WHAT TO DO
Report how many lines in the records below contain the word "scalar". Give only the number.

(Stored entries)
Segment Open
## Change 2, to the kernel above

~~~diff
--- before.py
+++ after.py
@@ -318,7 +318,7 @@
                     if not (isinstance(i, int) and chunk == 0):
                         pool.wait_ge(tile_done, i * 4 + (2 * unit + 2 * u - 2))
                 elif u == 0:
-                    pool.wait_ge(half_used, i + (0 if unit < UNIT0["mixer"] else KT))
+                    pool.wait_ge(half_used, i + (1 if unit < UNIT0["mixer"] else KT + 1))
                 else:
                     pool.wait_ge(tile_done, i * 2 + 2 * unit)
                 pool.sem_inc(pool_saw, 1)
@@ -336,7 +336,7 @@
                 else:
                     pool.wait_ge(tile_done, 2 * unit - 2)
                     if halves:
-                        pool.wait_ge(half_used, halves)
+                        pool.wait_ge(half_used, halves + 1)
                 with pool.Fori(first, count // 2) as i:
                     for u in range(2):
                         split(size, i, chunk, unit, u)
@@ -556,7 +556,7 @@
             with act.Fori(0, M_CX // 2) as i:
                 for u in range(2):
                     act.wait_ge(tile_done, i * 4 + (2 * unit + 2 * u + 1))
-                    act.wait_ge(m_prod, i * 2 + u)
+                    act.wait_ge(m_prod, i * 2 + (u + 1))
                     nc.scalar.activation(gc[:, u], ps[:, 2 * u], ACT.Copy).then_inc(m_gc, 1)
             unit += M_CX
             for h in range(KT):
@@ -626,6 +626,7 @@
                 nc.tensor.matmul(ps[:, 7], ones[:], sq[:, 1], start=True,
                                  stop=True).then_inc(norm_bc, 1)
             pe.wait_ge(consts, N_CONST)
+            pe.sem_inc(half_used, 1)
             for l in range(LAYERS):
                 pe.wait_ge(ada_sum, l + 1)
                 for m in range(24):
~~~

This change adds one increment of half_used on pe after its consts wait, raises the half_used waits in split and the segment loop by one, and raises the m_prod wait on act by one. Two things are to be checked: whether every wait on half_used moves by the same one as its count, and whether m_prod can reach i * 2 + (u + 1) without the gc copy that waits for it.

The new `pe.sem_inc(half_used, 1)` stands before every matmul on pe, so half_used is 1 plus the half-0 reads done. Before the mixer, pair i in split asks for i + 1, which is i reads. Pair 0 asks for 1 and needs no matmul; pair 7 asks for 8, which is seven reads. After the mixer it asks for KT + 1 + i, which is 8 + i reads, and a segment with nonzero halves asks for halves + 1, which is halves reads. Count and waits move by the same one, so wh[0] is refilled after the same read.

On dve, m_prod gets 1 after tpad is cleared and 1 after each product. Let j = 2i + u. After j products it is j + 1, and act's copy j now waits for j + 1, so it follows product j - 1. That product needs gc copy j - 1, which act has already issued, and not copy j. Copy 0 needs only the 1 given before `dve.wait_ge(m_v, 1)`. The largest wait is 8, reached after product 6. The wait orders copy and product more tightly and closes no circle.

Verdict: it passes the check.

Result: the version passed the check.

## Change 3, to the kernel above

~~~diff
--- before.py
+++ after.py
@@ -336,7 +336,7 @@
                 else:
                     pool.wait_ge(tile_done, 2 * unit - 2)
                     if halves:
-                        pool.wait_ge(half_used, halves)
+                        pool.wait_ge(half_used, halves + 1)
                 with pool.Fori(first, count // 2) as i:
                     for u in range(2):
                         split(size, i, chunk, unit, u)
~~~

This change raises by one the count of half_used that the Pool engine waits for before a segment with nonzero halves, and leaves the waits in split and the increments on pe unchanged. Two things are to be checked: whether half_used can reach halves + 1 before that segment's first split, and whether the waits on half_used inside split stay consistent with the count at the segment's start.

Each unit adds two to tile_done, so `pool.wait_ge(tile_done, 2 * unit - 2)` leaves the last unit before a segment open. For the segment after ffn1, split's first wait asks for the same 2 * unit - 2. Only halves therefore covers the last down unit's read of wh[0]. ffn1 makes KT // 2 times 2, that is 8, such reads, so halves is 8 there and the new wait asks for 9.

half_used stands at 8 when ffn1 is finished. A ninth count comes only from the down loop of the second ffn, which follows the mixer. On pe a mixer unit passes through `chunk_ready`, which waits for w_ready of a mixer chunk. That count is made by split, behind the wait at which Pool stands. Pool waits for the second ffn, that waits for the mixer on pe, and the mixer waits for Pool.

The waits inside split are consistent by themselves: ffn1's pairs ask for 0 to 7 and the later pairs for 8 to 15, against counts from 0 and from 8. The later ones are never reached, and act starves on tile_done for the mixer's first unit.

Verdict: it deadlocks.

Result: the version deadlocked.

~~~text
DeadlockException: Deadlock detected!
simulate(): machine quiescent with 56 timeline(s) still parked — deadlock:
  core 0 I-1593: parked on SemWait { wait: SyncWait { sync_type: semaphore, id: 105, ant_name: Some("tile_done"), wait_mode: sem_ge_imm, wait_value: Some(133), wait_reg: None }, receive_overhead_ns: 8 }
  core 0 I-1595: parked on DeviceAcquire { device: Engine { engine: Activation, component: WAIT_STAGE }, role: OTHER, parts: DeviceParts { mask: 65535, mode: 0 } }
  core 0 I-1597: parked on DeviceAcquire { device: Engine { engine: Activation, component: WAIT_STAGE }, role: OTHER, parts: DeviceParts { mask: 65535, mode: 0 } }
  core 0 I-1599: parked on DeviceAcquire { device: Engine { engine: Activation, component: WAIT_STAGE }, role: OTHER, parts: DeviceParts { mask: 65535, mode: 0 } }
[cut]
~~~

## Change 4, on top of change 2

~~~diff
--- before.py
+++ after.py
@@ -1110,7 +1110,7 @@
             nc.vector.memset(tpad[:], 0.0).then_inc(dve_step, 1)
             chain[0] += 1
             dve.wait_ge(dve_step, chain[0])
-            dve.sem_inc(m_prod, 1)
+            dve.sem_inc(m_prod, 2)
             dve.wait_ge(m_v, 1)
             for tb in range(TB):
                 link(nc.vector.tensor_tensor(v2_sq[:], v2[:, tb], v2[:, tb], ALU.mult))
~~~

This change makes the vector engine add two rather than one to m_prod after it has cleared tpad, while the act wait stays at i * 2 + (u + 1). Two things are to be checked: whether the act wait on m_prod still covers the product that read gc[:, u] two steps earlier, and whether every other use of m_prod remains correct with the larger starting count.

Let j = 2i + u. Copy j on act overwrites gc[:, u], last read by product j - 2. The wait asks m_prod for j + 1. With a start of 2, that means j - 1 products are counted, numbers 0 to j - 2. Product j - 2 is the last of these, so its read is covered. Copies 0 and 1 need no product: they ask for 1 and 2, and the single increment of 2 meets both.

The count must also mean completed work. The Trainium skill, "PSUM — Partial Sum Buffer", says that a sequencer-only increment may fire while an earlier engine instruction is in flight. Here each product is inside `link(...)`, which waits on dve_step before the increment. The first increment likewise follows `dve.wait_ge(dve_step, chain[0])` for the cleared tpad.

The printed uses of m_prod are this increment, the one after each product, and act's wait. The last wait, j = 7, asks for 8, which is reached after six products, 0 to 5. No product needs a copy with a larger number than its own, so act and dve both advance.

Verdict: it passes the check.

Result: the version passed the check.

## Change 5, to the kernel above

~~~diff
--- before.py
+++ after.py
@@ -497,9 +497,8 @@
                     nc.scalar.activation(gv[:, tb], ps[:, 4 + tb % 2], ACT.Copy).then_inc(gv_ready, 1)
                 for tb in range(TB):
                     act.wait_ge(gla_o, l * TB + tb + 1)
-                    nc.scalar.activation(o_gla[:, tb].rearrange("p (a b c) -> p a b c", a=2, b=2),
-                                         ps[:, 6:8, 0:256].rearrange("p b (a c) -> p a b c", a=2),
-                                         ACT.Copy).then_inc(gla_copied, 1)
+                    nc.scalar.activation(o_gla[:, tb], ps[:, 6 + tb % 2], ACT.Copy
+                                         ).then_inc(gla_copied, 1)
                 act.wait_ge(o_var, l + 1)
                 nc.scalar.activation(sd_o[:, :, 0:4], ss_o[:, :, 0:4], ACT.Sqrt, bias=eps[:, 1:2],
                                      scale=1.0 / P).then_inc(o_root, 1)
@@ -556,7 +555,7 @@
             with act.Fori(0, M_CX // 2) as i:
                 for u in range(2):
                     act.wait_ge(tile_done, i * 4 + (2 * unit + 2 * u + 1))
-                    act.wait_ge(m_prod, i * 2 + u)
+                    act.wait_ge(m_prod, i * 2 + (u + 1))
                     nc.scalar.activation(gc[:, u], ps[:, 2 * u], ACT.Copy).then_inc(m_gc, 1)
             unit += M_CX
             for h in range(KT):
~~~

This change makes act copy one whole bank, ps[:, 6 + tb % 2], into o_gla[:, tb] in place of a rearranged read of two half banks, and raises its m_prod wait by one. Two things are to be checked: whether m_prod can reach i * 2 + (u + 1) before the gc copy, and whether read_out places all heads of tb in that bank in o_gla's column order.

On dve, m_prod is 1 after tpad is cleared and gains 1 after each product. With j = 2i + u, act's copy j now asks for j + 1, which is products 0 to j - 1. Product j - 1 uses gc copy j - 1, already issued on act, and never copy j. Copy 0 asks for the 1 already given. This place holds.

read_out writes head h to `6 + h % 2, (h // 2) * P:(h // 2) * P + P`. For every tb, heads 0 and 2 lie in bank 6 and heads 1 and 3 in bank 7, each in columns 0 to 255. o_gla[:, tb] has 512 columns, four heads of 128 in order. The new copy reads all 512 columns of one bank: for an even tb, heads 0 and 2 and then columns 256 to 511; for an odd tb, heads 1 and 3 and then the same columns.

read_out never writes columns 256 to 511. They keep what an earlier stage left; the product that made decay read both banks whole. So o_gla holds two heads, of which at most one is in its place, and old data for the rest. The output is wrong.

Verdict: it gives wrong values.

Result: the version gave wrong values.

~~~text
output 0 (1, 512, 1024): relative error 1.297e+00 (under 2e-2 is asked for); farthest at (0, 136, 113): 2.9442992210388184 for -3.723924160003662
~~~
Segment Closed
ANSWER SECTION
6